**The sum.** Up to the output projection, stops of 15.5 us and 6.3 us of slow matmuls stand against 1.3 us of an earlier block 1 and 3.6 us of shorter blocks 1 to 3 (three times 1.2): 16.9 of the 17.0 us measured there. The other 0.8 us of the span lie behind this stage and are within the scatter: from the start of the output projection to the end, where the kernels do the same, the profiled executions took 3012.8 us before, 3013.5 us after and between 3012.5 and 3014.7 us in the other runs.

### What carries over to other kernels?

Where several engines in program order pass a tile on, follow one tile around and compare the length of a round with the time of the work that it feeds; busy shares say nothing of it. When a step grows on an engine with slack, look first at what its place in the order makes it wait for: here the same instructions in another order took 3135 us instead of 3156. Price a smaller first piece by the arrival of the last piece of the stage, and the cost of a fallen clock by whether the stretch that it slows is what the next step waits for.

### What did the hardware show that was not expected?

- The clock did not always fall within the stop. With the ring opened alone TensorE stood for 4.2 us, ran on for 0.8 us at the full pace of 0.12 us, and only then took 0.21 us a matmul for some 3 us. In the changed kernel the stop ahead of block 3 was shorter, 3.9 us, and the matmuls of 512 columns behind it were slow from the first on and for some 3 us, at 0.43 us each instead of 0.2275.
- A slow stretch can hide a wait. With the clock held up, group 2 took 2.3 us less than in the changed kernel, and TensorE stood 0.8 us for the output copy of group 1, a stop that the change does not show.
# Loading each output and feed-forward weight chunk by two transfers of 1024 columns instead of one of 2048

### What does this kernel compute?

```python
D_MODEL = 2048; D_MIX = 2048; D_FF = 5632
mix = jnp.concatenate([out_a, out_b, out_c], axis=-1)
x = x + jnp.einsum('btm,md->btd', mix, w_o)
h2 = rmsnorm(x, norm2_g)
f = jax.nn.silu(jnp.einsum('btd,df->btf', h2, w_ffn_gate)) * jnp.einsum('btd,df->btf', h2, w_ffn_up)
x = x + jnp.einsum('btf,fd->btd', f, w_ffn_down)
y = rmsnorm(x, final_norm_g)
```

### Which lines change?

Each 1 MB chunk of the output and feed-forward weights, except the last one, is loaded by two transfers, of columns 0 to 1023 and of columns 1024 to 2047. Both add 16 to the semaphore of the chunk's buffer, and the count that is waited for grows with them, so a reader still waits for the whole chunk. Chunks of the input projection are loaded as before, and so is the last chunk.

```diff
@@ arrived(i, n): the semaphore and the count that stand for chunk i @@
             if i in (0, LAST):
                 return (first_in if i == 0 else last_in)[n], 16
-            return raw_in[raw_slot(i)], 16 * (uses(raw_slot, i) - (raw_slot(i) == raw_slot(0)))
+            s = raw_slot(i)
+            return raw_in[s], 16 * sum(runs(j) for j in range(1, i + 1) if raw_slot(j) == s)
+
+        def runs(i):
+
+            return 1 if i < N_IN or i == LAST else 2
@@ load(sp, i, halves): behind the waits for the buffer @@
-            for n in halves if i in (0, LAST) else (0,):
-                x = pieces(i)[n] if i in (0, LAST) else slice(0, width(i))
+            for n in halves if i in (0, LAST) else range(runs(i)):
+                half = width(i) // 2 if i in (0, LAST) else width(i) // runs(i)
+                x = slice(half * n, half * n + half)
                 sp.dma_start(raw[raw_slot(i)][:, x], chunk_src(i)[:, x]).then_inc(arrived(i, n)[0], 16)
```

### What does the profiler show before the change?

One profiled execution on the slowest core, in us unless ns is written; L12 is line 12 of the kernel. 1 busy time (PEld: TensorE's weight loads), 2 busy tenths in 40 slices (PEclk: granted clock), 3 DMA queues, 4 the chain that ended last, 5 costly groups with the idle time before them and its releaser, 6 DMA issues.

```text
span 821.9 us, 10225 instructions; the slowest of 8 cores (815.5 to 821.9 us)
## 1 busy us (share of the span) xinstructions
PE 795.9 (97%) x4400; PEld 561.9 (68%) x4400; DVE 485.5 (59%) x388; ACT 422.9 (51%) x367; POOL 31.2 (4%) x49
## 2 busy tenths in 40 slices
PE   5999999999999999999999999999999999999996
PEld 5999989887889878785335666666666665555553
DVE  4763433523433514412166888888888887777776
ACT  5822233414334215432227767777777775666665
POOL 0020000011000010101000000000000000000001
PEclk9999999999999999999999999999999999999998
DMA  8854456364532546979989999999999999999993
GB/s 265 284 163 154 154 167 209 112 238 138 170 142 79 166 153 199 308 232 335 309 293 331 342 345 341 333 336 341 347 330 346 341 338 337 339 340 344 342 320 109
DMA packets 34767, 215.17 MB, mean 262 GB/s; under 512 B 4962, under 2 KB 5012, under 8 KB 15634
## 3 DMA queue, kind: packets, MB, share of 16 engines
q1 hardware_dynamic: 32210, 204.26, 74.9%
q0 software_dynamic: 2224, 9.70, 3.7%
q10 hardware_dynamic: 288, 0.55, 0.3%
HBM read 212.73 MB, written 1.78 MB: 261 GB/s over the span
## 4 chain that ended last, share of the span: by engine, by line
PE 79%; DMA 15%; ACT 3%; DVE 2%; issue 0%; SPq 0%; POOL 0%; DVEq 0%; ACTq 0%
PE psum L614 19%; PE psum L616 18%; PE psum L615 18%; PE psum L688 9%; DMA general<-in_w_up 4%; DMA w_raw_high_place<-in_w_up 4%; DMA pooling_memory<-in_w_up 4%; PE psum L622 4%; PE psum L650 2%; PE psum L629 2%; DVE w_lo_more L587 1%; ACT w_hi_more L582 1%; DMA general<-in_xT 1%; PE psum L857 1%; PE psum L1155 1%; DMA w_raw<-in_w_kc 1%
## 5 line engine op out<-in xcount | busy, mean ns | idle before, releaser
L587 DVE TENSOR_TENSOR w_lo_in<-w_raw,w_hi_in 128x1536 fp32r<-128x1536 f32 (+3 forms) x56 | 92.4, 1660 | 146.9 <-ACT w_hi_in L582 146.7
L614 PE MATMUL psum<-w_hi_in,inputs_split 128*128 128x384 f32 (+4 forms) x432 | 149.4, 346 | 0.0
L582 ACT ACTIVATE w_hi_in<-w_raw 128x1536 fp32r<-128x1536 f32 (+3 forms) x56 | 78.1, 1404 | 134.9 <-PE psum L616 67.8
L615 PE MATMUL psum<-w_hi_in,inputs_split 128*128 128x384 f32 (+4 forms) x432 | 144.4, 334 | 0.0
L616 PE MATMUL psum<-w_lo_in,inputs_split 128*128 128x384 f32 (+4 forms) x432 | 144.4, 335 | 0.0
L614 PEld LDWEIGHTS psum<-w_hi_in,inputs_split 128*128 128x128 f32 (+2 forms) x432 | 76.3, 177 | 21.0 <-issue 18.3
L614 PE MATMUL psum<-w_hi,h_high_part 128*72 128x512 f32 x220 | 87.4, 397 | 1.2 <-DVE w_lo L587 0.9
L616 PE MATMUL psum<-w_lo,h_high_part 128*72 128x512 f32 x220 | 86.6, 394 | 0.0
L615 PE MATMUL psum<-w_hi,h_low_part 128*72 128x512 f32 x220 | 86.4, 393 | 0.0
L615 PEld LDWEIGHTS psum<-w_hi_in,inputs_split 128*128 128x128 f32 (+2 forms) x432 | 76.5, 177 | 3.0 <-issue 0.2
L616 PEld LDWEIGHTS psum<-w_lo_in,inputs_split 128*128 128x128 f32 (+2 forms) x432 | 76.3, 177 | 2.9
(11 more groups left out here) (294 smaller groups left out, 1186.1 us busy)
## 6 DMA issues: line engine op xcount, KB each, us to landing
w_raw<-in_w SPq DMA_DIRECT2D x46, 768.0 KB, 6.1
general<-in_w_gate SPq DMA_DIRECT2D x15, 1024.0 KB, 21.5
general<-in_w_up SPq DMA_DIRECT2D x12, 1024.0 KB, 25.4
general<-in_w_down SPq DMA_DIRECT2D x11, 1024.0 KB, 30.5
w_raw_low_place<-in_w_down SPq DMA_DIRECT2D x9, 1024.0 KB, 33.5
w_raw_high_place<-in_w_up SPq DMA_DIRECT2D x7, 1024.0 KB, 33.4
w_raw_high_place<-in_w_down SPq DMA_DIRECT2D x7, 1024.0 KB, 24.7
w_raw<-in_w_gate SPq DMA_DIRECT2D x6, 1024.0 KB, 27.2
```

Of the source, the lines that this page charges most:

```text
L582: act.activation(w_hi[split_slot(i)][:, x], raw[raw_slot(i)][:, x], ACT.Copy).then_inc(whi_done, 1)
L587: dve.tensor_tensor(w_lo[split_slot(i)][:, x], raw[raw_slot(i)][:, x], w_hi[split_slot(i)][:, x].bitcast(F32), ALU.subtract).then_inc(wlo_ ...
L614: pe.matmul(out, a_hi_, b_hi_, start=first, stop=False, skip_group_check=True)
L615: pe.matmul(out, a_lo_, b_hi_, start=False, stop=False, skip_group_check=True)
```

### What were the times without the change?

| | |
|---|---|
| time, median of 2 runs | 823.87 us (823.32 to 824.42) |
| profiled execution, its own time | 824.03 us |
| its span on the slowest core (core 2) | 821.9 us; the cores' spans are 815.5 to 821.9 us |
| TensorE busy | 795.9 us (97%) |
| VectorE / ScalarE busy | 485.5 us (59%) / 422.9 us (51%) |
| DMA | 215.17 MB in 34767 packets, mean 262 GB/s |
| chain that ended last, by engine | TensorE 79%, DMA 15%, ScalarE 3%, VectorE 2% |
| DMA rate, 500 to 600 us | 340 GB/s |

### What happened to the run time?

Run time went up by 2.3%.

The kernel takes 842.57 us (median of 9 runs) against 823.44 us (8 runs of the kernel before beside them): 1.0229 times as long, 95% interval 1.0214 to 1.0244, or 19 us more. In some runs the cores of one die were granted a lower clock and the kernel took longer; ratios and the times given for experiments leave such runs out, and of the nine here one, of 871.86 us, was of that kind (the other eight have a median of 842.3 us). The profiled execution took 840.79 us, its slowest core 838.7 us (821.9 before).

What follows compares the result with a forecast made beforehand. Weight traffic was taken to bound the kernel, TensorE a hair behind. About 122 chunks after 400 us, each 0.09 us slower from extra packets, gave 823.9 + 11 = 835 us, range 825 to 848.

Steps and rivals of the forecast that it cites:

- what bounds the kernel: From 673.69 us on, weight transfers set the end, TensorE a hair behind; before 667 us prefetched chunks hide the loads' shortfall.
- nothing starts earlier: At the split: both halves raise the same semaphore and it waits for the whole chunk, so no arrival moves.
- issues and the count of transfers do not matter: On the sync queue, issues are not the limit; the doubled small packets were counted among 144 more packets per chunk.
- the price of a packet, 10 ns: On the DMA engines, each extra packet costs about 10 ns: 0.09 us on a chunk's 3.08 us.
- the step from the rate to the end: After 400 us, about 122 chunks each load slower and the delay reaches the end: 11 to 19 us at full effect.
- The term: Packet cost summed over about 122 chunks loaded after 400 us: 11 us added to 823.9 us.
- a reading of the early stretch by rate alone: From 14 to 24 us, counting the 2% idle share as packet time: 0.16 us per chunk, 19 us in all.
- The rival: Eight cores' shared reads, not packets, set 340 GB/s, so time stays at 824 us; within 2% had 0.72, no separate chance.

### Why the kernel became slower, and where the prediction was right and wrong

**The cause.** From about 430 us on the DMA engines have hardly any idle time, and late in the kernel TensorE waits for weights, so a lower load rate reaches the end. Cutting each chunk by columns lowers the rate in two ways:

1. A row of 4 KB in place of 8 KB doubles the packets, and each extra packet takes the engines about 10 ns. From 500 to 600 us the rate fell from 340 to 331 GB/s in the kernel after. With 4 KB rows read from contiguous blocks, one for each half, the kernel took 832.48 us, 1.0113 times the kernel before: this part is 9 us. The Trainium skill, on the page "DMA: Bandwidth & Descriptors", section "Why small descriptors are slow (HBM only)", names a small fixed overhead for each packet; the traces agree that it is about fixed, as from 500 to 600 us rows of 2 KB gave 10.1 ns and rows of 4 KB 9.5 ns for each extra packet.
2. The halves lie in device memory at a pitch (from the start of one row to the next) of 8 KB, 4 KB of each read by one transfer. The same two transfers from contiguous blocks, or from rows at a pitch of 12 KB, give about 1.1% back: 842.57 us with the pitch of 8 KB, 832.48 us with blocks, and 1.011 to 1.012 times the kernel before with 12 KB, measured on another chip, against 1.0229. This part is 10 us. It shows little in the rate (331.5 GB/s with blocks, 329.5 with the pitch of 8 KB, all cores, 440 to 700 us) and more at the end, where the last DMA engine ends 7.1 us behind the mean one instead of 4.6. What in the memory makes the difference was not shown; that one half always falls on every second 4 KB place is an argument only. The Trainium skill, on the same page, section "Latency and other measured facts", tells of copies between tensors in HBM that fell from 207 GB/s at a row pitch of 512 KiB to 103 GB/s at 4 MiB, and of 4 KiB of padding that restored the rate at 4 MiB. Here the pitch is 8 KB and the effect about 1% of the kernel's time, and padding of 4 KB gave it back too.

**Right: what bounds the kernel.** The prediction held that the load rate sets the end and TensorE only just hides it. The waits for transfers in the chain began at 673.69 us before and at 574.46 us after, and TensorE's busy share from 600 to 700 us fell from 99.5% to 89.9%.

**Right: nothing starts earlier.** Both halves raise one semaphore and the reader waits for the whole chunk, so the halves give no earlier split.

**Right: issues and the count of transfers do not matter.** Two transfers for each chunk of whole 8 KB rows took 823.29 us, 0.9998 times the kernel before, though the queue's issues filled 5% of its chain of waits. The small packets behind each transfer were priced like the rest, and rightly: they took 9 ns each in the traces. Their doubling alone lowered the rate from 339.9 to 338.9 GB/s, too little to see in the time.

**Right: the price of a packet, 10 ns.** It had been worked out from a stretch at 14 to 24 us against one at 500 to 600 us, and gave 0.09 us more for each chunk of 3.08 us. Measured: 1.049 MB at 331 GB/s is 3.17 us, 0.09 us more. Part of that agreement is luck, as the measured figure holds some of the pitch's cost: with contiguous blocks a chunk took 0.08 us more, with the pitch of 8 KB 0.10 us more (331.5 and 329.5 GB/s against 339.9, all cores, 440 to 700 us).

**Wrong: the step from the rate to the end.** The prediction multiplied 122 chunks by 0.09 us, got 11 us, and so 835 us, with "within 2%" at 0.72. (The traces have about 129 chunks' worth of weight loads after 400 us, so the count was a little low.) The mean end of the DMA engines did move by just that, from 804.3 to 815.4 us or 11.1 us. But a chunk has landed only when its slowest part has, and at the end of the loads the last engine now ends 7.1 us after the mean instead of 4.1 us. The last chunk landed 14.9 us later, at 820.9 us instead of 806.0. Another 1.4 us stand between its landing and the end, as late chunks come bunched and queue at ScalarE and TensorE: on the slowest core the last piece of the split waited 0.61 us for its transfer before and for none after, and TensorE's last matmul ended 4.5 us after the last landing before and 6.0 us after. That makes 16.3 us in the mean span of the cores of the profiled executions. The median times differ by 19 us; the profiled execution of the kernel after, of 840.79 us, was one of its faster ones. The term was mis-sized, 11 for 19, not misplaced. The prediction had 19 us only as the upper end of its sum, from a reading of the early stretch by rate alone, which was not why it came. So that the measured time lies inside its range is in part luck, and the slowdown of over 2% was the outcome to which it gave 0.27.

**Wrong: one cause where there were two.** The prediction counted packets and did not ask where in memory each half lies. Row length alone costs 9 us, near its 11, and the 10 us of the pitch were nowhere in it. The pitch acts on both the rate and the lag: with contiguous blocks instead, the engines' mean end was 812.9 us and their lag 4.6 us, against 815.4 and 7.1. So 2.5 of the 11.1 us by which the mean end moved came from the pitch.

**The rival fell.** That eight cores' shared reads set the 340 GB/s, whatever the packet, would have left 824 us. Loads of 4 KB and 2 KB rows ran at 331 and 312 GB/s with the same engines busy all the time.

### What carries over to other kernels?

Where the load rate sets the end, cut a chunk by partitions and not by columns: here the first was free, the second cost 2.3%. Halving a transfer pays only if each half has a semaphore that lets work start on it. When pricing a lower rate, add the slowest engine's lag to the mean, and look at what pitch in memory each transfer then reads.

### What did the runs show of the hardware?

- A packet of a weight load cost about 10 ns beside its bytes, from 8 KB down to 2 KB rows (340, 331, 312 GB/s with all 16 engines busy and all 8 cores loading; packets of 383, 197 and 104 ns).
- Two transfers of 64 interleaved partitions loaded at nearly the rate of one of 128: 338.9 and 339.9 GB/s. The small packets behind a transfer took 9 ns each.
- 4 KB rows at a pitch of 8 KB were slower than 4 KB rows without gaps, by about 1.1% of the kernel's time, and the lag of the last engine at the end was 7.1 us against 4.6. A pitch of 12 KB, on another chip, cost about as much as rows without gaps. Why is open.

Problem: Where the word "raise" occurs in a line of the records, copy that line.

Answer to this task:
- nothing starts earlier: At the split: both halves raise the same semaphore and it waits for the whole chunk, so no arrival moves.
**Right: nothing starts earlier.** Both halves raise one semaphore and the reader waits for the whole chunk, so the halves give no earlier split.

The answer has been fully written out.